**EXERCISE BRIEF:**
Go through the records below and show every line with the string "blkj".

═════ GIVEN DATA ═════

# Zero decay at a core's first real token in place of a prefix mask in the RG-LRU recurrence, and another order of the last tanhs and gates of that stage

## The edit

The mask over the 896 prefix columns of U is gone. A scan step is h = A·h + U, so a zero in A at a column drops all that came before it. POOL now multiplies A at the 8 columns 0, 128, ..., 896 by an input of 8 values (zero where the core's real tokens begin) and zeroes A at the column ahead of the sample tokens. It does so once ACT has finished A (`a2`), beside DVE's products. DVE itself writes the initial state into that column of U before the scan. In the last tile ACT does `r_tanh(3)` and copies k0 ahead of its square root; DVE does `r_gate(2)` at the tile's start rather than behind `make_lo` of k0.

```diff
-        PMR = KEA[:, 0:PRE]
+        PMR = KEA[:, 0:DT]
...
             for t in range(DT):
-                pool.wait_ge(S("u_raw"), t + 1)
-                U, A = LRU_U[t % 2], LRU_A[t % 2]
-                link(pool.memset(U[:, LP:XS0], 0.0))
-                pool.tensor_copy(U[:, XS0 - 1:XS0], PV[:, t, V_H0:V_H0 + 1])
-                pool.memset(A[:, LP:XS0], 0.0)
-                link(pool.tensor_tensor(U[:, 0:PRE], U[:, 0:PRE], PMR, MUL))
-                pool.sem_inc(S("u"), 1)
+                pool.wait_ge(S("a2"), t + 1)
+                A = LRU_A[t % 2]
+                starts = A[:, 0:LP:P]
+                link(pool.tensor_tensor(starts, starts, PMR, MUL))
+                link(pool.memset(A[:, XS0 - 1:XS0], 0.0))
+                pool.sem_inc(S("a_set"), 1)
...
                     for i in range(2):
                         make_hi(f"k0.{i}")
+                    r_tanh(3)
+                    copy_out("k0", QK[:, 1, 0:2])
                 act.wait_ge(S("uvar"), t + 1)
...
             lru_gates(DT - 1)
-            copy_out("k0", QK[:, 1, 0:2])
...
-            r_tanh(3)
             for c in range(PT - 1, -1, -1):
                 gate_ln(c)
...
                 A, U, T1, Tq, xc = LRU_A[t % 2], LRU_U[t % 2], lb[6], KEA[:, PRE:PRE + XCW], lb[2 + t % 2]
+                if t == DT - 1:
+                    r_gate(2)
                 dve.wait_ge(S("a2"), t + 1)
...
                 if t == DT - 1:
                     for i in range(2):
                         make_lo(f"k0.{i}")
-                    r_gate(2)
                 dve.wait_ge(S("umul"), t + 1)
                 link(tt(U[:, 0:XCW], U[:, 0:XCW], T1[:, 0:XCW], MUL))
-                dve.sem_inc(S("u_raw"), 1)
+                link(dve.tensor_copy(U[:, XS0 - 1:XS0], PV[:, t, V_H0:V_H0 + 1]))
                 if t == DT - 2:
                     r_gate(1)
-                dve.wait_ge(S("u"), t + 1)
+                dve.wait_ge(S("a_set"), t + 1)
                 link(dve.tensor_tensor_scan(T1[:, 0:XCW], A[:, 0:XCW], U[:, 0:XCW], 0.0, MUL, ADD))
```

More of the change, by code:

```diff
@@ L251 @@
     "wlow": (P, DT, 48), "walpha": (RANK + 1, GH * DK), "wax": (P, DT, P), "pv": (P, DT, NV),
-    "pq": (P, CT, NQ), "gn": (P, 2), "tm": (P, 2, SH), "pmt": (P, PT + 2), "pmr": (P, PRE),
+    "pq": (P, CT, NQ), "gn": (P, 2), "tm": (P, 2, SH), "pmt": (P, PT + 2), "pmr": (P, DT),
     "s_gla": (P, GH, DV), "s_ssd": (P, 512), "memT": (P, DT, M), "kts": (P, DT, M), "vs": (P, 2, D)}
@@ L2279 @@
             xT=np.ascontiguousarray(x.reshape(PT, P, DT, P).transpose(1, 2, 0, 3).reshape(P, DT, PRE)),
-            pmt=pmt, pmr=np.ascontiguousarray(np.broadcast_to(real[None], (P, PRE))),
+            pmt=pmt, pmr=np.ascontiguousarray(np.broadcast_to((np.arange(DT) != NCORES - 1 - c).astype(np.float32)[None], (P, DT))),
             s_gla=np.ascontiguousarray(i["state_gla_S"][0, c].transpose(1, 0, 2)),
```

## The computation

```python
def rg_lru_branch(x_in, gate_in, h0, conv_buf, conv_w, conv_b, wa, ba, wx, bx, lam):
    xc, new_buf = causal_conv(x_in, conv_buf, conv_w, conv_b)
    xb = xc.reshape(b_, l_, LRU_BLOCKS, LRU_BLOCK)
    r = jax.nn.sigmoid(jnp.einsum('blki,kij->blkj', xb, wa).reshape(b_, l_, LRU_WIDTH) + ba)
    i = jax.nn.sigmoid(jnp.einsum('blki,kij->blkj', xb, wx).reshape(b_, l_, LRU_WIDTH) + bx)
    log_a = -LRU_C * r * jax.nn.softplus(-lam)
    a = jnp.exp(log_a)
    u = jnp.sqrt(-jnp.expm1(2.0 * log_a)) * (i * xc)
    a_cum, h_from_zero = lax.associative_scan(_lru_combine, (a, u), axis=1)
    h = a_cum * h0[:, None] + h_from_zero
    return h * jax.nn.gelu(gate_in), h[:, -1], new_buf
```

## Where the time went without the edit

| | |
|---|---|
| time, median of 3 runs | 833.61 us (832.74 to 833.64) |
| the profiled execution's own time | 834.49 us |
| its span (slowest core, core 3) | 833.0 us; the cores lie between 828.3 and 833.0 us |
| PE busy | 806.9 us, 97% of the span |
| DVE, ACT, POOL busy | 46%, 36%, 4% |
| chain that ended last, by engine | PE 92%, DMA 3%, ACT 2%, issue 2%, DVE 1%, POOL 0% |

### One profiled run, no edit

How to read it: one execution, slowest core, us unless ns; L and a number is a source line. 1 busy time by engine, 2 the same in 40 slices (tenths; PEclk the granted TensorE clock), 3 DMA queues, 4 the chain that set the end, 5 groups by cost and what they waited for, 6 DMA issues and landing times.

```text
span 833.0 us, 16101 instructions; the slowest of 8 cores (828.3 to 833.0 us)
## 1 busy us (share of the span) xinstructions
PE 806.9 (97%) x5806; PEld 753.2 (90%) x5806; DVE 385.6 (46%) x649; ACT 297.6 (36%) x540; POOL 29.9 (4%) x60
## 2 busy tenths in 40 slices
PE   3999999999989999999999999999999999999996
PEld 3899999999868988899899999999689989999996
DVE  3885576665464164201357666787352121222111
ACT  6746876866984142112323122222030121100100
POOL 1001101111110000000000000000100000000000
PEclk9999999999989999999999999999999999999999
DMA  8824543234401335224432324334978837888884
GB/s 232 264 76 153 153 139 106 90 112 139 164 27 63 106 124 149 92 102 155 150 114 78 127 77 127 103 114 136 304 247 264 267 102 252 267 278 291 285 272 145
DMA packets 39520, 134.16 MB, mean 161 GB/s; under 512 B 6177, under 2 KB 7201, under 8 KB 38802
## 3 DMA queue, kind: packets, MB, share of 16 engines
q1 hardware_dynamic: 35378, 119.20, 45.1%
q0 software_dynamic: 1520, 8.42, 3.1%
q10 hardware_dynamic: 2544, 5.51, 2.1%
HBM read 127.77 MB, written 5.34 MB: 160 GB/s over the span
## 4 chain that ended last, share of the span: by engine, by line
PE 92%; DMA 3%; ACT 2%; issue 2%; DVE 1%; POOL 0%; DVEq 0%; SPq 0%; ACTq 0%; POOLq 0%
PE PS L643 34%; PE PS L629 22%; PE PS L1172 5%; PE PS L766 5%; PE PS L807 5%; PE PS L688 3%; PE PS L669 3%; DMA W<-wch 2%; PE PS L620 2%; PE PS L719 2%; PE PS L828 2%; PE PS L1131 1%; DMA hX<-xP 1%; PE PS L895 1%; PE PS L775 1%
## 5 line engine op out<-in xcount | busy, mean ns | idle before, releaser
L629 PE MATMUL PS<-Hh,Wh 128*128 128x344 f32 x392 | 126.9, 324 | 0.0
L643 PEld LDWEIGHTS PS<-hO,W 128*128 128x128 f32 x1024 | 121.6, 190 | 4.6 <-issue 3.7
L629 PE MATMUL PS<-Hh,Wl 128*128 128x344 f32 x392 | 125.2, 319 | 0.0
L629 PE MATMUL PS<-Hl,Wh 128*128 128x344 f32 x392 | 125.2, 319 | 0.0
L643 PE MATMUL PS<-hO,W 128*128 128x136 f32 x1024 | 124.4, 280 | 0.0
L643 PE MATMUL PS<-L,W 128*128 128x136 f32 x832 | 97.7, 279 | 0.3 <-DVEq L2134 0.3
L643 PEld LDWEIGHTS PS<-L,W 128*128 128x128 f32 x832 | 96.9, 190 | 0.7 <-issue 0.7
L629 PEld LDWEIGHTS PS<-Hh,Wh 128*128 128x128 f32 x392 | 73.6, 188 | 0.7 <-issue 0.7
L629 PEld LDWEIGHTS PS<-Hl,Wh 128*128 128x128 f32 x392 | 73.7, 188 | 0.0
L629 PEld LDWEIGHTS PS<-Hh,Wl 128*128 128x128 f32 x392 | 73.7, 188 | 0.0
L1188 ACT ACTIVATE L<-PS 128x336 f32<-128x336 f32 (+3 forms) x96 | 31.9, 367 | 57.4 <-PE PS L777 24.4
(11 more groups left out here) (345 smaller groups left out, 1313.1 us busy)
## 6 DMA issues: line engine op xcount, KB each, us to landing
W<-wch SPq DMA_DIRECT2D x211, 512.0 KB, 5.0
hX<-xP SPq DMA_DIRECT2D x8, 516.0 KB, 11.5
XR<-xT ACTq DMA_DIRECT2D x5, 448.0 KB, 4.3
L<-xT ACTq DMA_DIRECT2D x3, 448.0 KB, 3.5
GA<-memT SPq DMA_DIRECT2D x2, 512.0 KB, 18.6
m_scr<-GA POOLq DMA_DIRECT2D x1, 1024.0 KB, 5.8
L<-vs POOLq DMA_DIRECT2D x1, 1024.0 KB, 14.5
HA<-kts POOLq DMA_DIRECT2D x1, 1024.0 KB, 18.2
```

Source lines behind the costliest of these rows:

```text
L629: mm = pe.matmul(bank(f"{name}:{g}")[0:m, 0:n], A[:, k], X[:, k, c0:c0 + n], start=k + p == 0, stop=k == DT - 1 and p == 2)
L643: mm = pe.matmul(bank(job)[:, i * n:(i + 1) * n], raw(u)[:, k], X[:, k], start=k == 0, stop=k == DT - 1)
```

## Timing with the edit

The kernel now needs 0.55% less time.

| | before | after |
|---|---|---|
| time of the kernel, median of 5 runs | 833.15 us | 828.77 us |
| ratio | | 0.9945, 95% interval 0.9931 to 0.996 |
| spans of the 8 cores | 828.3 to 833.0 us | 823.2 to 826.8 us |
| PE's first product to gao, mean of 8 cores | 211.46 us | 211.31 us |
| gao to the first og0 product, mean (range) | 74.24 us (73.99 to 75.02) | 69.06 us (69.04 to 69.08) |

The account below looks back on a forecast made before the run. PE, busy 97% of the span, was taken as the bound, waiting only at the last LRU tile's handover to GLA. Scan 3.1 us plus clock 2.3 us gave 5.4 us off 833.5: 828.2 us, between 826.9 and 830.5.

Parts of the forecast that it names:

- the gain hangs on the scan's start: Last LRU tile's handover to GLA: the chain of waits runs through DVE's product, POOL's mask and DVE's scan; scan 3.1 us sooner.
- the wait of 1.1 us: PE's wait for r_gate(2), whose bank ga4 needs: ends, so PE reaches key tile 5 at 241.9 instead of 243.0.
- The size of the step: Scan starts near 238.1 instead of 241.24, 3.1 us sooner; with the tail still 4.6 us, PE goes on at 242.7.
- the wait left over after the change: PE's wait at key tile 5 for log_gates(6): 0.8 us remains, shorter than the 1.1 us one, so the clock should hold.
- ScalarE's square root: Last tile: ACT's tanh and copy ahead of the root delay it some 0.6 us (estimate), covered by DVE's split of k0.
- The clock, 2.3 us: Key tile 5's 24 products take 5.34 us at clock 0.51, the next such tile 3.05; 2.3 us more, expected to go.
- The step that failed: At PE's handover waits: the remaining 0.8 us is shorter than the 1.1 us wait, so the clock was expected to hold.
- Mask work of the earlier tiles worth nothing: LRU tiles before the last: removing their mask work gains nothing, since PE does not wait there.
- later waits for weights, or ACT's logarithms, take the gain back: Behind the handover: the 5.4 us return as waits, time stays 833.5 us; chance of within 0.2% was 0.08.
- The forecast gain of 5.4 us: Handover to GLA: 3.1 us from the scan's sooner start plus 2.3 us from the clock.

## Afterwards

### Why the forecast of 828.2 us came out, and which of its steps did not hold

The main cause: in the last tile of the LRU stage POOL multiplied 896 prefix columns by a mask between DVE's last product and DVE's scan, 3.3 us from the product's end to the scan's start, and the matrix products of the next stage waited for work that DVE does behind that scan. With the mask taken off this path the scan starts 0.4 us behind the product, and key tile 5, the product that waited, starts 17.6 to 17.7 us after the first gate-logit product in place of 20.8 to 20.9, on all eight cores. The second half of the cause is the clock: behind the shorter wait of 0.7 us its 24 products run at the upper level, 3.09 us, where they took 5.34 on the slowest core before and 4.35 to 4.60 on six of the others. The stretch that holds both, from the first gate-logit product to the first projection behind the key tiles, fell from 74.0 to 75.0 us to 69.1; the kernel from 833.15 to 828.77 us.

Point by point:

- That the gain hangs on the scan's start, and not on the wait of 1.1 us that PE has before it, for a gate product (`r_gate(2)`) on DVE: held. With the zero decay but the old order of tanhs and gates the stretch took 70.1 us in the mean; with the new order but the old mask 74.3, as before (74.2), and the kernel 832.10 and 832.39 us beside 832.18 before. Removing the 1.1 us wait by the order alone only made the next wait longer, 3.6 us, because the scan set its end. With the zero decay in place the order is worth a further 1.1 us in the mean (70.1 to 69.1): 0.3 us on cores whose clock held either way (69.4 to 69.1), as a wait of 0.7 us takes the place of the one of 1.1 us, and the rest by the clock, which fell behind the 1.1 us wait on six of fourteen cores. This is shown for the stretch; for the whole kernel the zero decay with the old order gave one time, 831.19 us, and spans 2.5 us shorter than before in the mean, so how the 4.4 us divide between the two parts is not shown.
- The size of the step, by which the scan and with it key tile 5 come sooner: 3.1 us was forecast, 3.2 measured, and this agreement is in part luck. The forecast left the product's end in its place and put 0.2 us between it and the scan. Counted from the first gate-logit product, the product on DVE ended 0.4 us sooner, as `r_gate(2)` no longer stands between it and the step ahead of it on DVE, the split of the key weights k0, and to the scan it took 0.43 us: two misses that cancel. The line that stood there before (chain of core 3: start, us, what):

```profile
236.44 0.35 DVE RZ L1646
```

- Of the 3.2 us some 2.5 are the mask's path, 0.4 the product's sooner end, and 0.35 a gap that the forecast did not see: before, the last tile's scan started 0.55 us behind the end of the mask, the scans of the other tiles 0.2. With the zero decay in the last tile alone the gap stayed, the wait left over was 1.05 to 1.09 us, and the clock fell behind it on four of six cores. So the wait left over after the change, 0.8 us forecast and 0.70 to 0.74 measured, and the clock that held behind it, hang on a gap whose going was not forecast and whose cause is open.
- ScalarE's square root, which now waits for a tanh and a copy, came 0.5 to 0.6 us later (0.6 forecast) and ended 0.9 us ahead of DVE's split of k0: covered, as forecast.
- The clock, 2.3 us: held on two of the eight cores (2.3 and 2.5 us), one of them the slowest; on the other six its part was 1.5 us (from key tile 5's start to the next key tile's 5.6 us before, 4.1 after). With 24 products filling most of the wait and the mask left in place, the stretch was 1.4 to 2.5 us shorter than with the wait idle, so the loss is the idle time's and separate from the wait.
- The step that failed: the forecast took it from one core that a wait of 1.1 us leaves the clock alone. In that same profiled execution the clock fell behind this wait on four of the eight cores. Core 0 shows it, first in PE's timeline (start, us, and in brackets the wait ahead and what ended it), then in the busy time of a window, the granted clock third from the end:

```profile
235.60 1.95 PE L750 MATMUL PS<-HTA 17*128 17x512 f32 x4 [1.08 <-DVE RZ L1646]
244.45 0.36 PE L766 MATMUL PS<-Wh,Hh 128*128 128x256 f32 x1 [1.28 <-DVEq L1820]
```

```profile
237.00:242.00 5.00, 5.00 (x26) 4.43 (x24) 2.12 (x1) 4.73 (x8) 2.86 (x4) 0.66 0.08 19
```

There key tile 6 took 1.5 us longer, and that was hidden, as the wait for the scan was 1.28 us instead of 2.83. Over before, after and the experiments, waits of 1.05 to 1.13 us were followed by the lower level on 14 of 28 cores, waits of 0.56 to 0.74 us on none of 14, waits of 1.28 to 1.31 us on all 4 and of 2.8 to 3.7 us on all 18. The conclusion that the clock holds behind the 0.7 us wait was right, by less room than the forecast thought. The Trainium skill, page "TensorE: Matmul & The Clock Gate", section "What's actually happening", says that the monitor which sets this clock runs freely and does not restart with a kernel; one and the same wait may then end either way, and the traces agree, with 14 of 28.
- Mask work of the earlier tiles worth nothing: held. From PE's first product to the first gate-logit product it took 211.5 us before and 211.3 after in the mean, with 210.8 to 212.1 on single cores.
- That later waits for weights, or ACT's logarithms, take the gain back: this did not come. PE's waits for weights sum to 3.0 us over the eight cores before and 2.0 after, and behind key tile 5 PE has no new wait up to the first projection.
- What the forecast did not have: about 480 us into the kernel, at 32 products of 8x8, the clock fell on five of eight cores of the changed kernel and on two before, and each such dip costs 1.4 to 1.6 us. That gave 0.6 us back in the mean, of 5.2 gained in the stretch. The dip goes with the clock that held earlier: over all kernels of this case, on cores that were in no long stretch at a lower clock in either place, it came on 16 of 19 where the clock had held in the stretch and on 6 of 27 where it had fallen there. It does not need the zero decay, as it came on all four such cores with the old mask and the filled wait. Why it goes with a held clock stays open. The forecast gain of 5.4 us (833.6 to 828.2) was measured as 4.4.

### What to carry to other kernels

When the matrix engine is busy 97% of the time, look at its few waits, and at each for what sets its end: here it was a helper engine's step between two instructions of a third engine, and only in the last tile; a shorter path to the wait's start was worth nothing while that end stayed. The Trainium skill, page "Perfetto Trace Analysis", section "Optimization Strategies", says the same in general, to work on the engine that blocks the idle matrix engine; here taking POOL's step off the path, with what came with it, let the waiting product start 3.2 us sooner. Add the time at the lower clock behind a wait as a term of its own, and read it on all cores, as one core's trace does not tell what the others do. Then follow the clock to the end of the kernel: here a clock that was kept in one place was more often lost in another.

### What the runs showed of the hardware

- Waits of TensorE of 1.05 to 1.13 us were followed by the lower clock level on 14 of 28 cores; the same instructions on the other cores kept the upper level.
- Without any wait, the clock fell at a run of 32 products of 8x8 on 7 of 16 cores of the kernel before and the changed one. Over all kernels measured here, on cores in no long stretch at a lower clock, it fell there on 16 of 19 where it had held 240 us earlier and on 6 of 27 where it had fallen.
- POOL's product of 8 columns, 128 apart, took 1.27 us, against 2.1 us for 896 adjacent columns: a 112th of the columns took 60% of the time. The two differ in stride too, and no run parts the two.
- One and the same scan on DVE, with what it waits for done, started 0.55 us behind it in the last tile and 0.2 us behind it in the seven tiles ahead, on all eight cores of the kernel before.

═════
═════ GIVEN DATA ═════

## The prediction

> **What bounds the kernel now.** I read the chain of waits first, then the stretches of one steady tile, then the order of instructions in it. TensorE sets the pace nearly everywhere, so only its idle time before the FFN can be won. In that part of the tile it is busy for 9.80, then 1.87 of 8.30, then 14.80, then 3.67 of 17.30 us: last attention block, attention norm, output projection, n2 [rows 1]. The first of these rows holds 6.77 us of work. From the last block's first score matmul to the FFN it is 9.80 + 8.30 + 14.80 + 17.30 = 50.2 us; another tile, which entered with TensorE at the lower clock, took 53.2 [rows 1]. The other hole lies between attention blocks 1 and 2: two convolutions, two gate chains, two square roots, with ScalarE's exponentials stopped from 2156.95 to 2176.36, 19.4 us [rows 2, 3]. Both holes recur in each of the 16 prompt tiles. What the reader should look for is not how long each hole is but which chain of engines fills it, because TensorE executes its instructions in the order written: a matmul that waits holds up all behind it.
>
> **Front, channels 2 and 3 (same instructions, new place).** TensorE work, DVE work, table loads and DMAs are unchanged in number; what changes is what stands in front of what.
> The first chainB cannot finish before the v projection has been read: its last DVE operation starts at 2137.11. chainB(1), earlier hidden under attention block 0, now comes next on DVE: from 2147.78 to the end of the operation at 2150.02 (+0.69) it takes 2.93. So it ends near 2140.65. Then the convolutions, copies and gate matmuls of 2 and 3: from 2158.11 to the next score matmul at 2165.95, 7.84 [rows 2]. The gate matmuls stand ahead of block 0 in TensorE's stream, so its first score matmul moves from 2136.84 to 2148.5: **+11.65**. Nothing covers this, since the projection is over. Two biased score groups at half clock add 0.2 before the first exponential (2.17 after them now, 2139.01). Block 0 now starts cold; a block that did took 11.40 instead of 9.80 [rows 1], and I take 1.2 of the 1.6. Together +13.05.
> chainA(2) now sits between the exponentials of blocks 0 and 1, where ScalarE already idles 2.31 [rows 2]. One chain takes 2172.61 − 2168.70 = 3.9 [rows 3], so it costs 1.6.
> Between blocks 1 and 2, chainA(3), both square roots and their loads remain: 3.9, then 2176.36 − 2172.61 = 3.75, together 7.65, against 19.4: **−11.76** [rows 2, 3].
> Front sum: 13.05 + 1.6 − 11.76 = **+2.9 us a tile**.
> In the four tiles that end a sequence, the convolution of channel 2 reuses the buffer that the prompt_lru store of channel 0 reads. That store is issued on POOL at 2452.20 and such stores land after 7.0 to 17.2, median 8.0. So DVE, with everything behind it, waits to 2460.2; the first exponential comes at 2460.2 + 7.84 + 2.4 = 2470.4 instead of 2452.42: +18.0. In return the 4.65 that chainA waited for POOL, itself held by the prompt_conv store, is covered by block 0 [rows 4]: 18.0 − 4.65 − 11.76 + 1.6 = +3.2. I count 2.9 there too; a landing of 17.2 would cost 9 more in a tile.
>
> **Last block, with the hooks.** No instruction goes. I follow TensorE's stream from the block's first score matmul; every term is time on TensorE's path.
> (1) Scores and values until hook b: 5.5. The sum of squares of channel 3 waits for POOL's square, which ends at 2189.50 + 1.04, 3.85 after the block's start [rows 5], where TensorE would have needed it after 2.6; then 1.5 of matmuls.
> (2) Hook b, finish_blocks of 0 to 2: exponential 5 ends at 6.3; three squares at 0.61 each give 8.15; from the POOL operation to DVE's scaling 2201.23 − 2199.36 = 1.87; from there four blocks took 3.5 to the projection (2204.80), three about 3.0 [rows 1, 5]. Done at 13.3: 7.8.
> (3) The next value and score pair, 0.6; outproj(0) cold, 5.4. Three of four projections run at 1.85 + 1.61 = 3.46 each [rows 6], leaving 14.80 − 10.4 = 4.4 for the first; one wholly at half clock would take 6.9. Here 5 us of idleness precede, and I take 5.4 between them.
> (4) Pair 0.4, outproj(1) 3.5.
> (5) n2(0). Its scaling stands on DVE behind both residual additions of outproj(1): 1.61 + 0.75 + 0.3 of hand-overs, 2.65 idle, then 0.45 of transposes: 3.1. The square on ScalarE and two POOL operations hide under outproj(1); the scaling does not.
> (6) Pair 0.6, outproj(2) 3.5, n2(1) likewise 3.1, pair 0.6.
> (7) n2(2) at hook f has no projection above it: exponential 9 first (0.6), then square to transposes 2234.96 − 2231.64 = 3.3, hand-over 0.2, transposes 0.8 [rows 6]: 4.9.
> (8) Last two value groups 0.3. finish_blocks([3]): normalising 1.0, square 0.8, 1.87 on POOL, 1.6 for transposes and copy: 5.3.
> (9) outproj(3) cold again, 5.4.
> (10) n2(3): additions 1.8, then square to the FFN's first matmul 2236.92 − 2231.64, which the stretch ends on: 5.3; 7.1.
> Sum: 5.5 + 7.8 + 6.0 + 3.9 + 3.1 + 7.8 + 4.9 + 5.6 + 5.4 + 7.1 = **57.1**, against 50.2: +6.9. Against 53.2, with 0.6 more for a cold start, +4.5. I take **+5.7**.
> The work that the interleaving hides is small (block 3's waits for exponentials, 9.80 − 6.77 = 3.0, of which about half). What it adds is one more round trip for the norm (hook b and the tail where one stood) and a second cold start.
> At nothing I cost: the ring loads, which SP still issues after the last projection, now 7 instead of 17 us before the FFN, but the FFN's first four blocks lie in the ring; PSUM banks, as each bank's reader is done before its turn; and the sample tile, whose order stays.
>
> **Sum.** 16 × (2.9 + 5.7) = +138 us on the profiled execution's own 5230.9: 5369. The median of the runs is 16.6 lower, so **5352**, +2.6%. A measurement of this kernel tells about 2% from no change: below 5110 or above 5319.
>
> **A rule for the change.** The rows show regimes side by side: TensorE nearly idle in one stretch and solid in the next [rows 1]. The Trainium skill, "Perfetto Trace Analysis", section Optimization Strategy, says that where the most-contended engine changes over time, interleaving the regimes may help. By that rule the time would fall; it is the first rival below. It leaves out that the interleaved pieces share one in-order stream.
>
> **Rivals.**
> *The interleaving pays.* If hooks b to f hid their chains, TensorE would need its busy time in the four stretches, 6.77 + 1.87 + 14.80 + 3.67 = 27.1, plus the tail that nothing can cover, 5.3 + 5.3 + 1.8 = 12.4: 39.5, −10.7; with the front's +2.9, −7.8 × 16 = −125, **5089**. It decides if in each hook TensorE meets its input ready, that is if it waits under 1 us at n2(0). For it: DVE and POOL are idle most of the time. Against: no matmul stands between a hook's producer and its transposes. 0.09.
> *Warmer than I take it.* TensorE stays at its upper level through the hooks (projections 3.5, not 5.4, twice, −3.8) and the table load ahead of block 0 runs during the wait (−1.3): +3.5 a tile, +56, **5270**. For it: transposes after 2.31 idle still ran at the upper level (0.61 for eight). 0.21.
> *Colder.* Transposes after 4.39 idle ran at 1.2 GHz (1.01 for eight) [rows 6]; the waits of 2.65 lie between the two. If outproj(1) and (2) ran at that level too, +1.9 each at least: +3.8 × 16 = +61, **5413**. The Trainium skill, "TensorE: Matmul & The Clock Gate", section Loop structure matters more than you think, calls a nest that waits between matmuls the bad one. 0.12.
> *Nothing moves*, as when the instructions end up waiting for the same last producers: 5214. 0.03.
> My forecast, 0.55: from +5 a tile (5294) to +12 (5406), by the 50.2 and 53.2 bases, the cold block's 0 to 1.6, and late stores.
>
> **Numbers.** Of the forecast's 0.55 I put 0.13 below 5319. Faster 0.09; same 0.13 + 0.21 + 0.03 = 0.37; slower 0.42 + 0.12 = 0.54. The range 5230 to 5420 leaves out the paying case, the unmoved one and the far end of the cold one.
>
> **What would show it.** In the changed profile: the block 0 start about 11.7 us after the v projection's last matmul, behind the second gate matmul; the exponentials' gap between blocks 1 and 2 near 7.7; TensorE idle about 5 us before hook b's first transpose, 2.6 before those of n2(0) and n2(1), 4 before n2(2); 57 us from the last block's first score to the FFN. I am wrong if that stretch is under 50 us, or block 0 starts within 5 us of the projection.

═════

**ANSWER TO THIS TASK:**
    r = jax.nn.sigmoid(jnp.einsum('blki,kij->blkj', xb, wa).reshape(b_, l_, LRU_WIDTH) + ba)
    i = jax.nn.sigmoid(jnp.einsum('blki,kij->blkj', xb, wx).reshape(b_, l_, LRU_WIDTH) + bx)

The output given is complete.